[Dataset entries]
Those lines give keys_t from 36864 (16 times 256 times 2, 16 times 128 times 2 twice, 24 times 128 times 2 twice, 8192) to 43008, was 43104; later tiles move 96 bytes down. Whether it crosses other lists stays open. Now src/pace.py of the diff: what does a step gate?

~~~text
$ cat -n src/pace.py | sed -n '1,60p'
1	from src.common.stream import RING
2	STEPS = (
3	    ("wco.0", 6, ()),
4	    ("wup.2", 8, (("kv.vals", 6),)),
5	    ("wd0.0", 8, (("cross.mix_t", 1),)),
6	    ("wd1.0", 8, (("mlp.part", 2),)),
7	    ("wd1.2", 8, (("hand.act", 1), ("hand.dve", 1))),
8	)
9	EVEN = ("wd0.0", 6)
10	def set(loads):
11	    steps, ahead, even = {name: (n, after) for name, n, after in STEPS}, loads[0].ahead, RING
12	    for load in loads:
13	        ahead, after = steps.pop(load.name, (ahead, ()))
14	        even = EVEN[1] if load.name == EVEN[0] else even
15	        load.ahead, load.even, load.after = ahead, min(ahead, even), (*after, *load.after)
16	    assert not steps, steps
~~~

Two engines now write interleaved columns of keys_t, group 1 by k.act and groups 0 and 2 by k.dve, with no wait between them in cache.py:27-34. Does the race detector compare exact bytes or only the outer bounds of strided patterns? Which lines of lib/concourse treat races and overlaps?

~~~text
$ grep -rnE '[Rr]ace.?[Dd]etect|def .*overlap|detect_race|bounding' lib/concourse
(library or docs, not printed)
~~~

Task to complete ▸ The line with "Two engines now" through the last line of the data: write these out exactly, and no others.

Task result ▸
Two engines now write interleaved columns of keys_t, group 1 by k.act and groups 0 and 2 by k.dve, with no wait between them in cache.py:27-34. Does the race detector compare exact bytes or only the outer bounds of strided patterns? Which lines of lib/concourse treat races and overlaps?

~~~text
$ grep -rnE '[Rr]ace.?[Dd]etect|def .*overlap|detect_race|bounding' lib/concourse
(library or docs, not printed)
~~~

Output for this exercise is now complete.